►

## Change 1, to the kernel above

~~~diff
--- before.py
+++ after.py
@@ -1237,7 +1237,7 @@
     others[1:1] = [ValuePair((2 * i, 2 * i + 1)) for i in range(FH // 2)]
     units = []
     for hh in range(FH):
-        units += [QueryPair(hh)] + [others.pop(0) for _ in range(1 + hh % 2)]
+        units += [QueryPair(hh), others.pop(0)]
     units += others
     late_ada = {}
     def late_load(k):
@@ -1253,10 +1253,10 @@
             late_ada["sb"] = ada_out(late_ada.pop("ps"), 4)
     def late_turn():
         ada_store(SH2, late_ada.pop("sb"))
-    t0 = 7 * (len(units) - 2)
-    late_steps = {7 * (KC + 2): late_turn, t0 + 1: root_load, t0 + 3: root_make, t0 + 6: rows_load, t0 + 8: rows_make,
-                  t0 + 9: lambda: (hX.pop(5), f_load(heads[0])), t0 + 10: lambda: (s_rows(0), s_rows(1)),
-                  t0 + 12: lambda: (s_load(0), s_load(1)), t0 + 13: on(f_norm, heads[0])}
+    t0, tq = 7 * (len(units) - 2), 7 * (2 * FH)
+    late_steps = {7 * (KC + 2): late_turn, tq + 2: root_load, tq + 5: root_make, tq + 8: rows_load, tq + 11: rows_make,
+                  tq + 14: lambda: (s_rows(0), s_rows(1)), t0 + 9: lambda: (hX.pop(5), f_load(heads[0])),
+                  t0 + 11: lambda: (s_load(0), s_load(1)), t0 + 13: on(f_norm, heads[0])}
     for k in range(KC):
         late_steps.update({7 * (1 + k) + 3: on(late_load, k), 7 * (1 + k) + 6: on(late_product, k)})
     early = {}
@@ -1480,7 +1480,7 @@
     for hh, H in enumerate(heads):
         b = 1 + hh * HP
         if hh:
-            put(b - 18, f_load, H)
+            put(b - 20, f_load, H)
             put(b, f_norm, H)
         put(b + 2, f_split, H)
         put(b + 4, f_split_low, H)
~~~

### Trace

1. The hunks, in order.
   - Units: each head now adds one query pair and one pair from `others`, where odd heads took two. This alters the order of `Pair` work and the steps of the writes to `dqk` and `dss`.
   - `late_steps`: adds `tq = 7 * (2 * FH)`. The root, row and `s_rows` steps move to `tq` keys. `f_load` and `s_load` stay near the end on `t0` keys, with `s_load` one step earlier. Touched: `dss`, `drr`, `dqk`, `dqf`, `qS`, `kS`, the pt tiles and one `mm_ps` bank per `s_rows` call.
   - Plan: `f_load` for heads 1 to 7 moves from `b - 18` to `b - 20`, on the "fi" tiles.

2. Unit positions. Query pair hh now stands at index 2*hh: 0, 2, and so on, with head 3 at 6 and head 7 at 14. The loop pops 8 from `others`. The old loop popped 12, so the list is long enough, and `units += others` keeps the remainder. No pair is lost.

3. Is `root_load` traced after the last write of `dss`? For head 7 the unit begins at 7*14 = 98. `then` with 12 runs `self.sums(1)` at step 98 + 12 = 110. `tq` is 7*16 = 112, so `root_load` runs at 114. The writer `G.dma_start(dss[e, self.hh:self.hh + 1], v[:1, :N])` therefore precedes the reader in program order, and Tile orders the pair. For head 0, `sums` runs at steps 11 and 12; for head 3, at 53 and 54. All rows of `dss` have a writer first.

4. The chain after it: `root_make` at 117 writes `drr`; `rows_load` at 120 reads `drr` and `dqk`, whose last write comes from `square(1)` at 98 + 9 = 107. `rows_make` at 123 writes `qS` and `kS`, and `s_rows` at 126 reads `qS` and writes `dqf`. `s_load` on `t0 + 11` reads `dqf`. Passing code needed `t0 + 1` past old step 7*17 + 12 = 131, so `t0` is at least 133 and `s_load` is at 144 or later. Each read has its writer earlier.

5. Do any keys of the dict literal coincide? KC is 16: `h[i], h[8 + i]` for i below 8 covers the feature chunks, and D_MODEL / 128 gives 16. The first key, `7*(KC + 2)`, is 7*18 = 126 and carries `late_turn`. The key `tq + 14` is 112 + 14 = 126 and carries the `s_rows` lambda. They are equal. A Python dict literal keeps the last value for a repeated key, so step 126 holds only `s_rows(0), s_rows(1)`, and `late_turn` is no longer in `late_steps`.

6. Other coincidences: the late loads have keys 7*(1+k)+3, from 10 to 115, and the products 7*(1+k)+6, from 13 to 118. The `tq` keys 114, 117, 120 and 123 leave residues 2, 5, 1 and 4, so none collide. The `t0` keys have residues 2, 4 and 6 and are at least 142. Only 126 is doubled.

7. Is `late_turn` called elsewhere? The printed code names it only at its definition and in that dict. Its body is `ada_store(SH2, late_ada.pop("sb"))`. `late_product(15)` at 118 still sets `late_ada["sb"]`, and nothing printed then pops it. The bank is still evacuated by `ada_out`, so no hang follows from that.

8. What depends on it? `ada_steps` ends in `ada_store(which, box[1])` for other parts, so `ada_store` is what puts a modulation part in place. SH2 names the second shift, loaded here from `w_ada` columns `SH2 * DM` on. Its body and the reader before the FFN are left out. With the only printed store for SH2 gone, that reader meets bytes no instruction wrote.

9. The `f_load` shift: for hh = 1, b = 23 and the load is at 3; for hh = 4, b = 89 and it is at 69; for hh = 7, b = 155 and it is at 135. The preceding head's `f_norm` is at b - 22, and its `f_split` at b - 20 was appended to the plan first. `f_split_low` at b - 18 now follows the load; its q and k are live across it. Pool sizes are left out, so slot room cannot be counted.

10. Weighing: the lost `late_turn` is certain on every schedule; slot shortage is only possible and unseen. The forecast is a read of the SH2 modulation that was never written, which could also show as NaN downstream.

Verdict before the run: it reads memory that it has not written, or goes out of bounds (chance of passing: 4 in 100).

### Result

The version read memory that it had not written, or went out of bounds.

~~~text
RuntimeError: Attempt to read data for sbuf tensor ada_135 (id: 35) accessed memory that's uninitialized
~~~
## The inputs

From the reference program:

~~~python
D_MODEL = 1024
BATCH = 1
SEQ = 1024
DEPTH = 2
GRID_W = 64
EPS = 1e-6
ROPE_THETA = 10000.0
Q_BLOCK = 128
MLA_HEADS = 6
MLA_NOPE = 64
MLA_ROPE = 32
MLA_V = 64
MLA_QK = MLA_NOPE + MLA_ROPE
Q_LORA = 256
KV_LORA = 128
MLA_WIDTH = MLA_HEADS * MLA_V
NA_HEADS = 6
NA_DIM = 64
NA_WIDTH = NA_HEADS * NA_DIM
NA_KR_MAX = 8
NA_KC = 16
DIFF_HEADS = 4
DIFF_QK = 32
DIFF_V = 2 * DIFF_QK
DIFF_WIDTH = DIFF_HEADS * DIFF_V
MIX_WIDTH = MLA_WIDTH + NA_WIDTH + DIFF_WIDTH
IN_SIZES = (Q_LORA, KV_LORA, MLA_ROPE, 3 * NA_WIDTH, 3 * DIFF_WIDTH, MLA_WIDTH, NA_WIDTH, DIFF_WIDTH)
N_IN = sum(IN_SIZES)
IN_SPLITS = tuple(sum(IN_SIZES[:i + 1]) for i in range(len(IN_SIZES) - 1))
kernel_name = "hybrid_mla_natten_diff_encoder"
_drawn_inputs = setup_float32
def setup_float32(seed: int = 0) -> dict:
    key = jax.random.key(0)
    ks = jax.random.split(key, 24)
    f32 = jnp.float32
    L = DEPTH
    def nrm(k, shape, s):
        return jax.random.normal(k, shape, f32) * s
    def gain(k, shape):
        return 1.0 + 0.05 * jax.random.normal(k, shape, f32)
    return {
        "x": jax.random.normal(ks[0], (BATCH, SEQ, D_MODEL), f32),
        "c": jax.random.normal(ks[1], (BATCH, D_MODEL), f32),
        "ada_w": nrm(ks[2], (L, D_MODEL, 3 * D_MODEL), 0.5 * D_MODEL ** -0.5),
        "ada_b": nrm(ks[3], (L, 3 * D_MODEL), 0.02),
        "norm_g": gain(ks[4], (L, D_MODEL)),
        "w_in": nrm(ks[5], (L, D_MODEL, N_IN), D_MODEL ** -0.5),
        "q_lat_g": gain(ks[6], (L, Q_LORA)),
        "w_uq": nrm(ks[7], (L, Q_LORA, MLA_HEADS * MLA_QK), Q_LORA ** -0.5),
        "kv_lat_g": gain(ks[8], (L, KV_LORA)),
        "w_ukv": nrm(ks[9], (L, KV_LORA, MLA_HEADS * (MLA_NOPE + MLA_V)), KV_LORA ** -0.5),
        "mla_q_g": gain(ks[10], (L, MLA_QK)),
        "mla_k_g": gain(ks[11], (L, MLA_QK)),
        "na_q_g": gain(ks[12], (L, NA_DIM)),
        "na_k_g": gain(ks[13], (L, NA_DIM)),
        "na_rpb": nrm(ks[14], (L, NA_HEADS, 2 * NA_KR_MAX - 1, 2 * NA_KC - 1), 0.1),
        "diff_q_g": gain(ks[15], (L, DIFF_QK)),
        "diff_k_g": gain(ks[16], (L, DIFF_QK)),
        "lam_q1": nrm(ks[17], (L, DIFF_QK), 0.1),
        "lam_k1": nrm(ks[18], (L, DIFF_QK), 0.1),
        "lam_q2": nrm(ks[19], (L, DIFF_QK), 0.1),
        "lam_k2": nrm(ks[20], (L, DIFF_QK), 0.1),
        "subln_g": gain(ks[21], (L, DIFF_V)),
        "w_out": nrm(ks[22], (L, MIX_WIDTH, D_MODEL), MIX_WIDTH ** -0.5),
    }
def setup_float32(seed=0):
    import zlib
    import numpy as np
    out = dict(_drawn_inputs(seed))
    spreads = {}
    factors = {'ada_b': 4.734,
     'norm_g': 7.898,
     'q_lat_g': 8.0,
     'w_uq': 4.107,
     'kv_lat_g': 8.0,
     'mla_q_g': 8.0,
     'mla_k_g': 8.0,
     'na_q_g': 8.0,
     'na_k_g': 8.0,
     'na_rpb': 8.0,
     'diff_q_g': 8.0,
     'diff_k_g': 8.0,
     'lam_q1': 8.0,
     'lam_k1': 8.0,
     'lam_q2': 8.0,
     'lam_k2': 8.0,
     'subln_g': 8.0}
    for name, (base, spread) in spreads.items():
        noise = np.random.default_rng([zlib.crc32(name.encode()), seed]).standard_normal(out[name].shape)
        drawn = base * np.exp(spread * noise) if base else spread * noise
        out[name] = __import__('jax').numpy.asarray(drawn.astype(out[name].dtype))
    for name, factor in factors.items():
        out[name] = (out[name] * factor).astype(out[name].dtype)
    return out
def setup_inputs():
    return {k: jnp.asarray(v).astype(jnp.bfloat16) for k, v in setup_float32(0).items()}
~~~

◄

Required work —
Filter the data above, keeping only lines that include the string "before".

Solution for this task —
--- before.py
8. What depends on it? `ada_steps` ends in `ada_store(which, box[1])` for other parts, so `ada_store` is what puts a modulation part in place. SH2 names the second shift, loaded here from `w_ada` columns `SH2 * DM` on. Its body and the reader before the FFN are left out. With the only printed store for SH2 gone, that reader meets bytes no instruction wrote.
Verdict before the run: it reads memory that it has not written, or goes out of bounds (chance of passing: 4 in 100).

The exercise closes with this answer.